(Saved entries)
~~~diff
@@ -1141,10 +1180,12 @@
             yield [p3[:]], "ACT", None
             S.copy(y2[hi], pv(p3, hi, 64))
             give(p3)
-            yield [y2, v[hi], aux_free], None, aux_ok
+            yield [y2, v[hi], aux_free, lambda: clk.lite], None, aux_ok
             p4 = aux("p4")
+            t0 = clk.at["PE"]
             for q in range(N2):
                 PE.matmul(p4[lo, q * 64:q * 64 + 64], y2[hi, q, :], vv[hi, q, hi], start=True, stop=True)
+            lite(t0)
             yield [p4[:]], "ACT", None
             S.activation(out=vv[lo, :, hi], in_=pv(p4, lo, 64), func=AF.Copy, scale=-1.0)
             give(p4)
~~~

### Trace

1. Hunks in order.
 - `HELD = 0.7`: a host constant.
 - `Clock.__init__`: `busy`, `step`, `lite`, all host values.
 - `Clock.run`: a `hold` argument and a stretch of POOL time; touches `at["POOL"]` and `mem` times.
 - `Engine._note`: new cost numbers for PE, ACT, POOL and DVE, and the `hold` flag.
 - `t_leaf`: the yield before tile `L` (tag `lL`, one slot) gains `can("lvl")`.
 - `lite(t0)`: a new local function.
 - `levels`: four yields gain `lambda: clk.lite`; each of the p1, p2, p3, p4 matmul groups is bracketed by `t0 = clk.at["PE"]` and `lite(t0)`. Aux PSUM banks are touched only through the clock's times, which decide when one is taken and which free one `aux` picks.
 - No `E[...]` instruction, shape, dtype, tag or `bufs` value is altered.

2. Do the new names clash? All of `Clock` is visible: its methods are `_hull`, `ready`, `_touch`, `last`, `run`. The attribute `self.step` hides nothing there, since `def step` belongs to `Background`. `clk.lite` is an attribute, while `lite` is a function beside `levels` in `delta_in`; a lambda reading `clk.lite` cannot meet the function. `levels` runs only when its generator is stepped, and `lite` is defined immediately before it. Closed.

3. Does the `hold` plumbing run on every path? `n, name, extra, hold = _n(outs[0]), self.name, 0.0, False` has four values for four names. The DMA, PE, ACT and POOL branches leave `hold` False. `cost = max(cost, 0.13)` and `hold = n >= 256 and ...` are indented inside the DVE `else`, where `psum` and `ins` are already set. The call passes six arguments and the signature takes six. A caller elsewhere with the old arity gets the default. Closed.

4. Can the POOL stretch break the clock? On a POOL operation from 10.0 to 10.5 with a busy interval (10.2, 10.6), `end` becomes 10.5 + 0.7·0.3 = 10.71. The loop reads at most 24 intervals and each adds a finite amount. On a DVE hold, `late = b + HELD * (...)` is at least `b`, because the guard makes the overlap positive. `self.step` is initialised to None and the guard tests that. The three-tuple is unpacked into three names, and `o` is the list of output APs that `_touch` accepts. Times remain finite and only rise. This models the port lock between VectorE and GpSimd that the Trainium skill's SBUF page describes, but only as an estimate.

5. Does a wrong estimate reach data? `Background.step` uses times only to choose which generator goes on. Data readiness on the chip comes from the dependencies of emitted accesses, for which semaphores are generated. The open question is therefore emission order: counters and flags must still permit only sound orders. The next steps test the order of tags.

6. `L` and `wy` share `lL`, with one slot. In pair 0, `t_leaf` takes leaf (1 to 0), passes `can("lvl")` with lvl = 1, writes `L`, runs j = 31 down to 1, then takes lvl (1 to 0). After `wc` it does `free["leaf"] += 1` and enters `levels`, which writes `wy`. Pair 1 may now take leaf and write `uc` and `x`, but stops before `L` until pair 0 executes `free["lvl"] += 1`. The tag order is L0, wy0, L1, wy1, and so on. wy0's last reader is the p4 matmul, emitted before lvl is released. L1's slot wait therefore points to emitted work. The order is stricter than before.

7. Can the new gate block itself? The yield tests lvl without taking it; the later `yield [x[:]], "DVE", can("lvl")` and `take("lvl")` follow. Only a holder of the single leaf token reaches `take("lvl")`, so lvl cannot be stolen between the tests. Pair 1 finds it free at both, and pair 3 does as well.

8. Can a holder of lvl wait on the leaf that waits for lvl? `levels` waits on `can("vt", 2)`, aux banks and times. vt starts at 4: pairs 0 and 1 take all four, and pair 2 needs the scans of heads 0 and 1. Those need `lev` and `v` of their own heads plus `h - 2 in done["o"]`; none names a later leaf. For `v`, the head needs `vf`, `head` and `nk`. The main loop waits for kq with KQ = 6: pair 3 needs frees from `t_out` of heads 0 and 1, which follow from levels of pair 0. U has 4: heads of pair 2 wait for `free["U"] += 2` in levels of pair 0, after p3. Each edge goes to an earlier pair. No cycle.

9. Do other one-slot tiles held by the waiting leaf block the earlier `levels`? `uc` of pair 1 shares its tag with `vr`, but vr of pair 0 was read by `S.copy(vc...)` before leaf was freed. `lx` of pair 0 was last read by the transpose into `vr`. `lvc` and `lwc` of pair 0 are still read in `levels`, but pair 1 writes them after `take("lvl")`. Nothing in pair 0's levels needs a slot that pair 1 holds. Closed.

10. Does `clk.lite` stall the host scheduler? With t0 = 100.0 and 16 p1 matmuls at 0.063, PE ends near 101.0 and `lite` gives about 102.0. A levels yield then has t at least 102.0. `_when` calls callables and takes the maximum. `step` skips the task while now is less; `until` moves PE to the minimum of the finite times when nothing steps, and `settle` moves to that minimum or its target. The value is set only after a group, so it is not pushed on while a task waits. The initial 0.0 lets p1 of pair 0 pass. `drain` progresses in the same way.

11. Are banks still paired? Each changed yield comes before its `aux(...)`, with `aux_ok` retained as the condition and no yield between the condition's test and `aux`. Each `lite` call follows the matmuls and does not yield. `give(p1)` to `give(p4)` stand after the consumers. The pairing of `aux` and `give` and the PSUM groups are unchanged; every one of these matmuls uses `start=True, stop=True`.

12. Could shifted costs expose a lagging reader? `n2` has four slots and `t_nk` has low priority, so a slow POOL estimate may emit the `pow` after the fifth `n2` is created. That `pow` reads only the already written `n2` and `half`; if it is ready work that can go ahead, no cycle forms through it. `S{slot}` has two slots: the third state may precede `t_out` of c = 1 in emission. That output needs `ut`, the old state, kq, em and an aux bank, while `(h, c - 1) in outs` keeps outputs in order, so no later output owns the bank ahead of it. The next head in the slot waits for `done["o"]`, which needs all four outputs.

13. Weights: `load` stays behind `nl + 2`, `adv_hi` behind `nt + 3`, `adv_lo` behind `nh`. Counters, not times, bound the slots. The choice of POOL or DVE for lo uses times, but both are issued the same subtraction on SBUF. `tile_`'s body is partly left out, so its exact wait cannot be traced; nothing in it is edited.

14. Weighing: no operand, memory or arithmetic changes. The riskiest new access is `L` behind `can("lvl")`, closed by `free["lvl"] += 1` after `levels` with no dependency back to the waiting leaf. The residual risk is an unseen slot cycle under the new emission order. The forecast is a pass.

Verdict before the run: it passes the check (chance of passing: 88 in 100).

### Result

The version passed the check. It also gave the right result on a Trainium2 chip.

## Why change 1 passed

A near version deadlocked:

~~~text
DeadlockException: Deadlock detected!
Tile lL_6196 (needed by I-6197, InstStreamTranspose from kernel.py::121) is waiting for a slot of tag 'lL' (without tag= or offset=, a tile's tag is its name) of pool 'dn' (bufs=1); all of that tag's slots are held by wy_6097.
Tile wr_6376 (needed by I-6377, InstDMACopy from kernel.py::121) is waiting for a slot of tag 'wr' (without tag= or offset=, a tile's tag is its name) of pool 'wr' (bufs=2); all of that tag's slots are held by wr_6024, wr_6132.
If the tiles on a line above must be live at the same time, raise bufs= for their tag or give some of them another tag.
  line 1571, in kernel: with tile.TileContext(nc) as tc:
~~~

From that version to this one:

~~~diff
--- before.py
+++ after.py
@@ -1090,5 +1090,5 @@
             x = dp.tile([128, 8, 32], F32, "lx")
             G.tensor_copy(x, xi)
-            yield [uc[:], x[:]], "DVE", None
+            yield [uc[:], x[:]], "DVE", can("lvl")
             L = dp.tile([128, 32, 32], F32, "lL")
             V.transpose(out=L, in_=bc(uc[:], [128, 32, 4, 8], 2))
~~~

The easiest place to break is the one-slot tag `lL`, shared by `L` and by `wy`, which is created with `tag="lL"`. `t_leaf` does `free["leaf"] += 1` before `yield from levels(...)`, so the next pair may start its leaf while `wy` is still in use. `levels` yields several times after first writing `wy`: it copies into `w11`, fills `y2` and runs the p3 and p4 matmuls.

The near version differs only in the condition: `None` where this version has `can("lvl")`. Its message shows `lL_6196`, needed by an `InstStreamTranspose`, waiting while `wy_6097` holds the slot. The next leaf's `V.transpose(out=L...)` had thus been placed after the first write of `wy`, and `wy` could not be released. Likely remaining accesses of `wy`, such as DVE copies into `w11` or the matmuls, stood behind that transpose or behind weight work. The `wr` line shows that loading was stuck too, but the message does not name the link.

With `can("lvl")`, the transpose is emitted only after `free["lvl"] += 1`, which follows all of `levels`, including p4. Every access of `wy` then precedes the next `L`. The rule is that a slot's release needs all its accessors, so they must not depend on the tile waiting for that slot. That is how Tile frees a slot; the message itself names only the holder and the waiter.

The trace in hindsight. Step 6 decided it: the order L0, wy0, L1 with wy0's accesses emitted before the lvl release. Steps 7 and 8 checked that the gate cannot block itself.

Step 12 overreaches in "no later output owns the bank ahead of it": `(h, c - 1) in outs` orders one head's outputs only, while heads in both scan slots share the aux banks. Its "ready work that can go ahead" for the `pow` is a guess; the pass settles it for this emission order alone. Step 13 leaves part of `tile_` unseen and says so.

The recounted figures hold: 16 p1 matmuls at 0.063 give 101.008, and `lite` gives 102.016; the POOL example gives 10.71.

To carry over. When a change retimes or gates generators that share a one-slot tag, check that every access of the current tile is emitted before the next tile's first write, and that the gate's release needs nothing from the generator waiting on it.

# WHAT YOU NEED TO DO
Taking every line of the records above into account, tally those that contain "host" and give only the total.

# COMPLETED TASK
3